◆ **Activity**
Go through the records line by line from the top and repeat each one exactly, ending with the line that contains "mu = jnp.mean(xf, axis=-1, keepdims=True)".

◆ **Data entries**
Content starts

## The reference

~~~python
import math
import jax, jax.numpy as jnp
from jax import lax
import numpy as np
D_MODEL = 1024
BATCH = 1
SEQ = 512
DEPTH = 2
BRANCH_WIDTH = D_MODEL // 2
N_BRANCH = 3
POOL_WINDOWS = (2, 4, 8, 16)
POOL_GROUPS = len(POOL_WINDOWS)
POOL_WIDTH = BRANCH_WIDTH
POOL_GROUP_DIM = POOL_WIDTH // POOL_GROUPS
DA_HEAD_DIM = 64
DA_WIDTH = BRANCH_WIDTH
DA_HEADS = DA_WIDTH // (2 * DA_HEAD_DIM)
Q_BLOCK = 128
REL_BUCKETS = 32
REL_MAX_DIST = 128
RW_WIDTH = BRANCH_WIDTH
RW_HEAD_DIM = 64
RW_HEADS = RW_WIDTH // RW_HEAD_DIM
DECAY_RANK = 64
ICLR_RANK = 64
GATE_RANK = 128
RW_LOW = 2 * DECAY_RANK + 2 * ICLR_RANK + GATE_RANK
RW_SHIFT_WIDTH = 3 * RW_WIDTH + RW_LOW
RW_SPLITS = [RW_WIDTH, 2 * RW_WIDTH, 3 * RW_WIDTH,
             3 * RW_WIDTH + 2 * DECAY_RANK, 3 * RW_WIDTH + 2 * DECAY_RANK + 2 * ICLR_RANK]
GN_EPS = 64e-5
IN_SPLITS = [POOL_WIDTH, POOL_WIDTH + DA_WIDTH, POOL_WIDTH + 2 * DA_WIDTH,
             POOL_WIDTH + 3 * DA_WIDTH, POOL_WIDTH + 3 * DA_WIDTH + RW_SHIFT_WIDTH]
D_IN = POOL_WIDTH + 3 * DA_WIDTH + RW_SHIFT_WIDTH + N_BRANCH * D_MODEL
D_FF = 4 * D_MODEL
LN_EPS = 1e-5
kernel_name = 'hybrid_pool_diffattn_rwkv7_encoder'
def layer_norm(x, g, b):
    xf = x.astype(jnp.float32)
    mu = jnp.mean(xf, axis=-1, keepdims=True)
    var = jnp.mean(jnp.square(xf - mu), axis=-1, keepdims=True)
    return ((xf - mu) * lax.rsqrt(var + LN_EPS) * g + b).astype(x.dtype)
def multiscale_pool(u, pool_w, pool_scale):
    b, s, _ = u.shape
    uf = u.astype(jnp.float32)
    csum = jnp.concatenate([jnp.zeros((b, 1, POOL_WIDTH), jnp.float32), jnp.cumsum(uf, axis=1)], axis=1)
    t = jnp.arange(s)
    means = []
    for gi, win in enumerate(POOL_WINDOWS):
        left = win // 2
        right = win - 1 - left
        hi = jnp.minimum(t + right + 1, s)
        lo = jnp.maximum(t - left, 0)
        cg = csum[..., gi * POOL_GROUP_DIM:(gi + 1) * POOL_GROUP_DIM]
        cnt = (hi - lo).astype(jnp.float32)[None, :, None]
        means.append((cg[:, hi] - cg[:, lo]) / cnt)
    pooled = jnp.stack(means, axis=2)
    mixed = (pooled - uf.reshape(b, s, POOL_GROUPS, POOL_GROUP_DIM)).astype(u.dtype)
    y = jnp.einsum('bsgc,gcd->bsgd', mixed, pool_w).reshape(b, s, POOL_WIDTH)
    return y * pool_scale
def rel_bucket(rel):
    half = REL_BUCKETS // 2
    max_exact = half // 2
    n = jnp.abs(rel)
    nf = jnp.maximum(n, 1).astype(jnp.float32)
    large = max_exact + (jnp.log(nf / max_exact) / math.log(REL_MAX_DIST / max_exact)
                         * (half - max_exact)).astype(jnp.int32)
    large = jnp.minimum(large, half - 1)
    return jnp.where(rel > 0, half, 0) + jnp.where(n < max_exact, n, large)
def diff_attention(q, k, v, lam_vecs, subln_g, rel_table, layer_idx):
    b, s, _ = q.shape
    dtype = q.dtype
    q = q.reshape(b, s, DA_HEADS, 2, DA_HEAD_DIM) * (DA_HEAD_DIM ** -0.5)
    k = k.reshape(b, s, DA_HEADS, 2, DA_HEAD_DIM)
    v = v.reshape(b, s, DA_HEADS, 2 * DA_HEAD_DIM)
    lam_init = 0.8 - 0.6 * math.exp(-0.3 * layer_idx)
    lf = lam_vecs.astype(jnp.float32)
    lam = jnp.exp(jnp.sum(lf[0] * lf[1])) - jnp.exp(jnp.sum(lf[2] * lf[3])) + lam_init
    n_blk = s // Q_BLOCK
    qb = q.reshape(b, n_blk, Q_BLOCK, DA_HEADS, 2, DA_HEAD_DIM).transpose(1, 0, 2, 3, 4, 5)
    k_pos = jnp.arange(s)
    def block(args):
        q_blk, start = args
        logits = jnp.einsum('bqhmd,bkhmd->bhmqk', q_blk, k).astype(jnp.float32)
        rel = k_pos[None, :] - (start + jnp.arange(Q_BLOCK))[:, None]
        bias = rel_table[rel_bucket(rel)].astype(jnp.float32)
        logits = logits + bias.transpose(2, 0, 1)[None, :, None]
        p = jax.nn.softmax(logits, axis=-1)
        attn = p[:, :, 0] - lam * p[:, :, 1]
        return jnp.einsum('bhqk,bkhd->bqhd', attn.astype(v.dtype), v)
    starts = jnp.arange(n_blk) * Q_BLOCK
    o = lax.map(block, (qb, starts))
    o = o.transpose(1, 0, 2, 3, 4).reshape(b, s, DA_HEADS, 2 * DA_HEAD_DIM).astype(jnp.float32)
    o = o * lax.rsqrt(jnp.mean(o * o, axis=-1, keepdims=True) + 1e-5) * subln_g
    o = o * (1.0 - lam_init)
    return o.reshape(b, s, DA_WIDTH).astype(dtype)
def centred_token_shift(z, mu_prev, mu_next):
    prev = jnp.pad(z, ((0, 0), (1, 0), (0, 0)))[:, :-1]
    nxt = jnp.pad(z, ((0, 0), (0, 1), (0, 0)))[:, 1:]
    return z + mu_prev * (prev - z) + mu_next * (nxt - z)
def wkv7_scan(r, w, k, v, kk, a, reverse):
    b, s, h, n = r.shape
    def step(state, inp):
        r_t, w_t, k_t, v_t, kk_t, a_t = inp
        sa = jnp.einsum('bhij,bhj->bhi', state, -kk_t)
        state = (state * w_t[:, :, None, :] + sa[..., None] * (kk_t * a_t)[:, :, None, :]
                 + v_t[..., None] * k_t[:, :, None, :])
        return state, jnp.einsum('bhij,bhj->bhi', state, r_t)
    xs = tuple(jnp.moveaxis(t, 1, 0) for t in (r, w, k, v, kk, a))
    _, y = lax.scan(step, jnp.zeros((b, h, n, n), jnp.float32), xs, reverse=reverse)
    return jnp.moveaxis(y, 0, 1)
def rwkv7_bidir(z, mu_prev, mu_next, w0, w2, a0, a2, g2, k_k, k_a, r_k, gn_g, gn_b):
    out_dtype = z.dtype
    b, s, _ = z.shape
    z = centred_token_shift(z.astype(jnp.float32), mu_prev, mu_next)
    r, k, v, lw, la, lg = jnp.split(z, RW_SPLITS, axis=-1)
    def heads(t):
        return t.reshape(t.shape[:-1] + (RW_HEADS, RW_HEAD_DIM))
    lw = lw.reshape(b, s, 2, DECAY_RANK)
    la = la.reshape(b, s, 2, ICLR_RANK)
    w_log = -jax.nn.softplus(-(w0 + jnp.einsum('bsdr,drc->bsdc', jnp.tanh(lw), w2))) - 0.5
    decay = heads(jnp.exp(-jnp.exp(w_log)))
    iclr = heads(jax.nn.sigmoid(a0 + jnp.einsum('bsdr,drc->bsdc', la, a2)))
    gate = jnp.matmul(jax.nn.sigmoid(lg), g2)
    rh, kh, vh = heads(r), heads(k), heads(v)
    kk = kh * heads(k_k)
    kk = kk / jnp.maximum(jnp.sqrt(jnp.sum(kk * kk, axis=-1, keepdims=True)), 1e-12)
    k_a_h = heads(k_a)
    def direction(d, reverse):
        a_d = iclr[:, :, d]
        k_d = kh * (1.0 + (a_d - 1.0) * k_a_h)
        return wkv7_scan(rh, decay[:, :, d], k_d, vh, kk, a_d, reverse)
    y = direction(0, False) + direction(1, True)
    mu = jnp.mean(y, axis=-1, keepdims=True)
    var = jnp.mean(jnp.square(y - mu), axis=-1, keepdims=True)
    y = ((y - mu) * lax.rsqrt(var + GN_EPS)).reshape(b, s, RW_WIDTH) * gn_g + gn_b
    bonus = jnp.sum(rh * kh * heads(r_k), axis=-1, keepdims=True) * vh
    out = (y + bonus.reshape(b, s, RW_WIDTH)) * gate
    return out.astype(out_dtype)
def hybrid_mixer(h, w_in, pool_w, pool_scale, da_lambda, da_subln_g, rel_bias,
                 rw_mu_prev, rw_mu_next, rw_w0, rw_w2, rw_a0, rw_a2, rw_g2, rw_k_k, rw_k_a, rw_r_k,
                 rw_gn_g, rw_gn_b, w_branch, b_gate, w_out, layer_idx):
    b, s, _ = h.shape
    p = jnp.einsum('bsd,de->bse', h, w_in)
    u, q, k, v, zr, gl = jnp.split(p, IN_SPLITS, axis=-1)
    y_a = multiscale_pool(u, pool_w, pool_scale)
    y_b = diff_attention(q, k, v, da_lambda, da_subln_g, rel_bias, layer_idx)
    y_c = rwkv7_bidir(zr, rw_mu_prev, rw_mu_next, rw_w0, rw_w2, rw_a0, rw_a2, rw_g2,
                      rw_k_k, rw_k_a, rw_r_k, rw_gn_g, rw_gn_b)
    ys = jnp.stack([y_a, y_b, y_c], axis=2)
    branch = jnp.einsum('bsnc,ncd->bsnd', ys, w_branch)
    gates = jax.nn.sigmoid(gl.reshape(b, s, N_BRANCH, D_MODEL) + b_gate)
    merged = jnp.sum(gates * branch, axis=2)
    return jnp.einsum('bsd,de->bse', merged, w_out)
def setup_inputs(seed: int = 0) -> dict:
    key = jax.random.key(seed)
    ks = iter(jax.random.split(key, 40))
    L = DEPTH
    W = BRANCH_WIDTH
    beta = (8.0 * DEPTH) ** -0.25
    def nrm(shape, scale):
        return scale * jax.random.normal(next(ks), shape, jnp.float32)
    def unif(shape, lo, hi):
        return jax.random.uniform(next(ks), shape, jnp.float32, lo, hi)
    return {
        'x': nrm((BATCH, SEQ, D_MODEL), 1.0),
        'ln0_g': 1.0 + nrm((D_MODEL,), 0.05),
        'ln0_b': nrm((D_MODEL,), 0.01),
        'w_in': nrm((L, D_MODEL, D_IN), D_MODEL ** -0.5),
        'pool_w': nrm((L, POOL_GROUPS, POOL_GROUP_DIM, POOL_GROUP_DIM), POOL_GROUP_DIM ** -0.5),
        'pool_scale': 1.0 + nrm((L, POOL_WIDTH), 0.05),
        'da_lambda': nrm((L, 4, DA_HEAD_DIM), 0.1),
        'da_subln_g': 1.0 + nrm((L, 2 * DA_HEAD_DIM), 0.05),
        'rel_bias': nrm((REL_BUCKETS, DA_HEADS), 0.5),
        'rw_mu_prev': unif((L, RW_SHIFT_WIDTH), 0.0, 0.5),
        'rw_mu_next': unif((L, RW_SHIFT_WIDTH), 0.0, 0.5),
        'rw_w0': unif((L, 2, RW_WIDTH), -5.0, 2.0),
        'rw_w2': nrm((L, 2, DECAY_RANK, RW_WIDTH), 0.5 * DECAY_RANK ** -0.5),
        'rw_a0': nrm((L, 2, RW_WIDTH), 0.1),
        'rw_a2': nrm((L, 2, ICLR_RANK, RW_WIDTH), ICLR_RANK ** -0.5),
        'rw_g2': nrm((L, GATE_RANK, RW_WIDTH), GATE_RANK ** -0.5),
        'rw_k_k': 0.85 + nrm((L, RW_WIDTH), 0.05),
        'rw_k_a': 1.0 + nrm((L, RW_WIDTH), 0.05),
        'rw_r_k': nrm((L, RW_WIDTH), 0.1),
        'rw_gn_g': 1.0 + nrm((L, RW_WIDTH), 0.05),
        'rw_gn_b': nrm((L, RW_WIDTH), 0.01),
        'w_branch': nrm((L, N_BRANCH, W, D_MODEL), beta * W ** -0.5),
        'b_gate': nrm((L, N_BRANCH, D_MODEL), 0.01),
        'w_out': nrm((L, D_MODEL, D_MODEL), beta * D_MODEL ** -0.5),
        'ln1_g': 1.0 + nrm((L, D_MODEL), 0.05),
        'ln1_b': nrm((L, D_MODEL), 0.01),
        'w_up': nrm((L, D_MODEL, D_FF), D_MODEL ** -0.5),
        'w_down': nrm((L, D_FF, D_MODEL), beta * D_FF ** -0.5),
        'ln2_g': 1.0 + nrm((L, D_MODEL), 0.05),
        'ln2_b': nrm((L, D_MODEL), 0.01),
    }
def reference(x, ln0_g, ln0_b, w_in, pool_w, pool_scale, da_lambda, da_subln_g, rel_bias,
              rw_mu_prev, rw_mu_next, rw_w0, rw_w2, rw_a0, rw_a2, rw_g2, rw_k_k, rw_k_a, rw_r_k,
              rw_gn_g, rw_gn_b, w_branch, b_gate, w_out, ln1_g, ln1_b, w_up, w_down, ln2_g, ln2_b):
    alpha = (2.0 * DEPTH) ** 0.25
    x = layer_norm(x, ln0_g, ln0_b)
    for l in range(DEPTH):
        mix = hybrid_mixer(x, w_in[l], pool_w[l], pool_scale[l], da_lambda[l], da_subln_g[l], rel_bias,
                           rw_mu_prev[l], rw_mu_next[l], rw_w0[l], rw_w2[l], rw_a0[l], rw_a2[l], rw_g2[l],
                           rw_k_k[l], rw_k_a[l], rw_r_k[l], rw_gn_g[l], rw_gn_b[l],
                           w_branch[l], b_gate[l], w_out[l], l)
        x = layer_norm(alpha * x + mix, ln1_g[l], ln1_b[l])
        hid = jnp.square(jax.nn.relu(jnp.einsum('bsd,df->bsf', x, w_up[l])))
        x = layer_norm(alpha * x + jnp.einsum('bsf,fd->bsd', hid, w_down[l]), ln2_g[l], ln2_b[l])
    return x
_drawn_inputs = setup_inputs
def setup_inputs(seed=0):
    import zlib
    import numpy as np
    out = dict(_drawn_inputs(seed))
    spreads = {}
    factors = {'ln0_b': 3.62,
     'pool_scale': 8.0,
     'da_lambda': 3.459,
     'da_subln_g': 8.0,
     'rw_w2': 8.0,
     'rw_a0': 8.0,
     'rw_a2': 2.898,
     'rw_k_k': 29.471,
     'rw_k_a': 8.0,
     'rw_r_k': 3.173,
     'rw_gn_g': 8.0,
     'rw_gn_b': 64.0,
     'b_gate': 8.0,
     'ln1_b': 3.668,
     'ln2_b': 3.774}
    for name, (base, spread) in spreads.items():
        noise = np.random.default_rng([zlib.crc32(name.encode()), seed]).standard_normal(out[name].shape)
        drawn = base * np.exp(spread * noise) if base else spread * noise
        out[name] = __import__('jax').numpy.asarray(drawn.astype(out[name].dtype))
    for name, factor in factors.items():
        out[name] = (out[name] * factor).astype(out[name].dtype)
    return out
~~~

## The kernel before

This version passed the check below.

Content ends

◆ **Exercise result**
## The reference

~~~python
import math
import jax, jax.numpy as jnp
from jax import lax
import numpy as np
D_MODEL = 1024
BATCH = 1
SEQ = 512
DEPTH = 2
BRANCH_WIDTH = D_MODEL // 2
N_BRANCH = 3
POOL_WINDOWS = (2, 4, 8, 16)
POOL_GROUPS = len(POOL_WINDOWS)
POOL_WIDTH = BRANCH_WIDTH
POOL_GROUP_DIM = POOL_WIDTH // POOL_GROUPS
DA_HEAD_DIM = 64
DA_WIDTH = BRANCH_WIDTH
DA_HEADS = DA_WIDTH // (2 * DA_HEAD_DIM)
Q_BLOCK = 128
REL_BUCKETS = 32
REL_MAX_DIST = 128
RW_WIDTH = BRANCH_WIDTH
RW_HEAD_DIM = 64
RW_HEADS = RW_WIDTH // RW_HEAD_DIM
DECAY_RANK = 64
ICLR_RANK = 64
GATE_RANK = 128
RW_LOW = 2 * DECAY_RANK + 2 * ICLR_RANK + GATE_RANK
RW_SHIFT_WIDTH = 3 * RW_WIDTH + RW_LOW
RW_SPLITS = [RW_WIDTH, 2 * RW_WIDTH, 3 * RW_WIDTH,
             3 * RW_WIDTH + 2 * DECAY_RANK, 3 * RW_WIDTH + 2 * DECAY_RANK + 2 * ICLR_RANK]
GN_EPS = 64e-5
IN_SPLITS = [POOL_WIDTH, POOL_WIDTH + DA_WIDTH, POOL_WIDTH + 2 * DA_WIDTH,
             POOL_WIDTH + 3 * DA_WIDTH, POOL_WIDTH + 3 * DA_WIDTH + RW_SHIFT_WIDTH]
D_IN = POOL_WIDTH + 3 * DA_WIDTH + RW_SHIFT_WIDTH + N_BRANCH * D_MODEL
D_FF = 4 * D_MODEL
LN_EPS = 1e-5
kernel_name = 'hybrid_pool_diffattn_rwkv7_encoder'
def layer_norm(x, g, b):
    xf = x.astype(jnp.float32)
    mu = jnp.mean(xf, axis=-1, keepdims=True)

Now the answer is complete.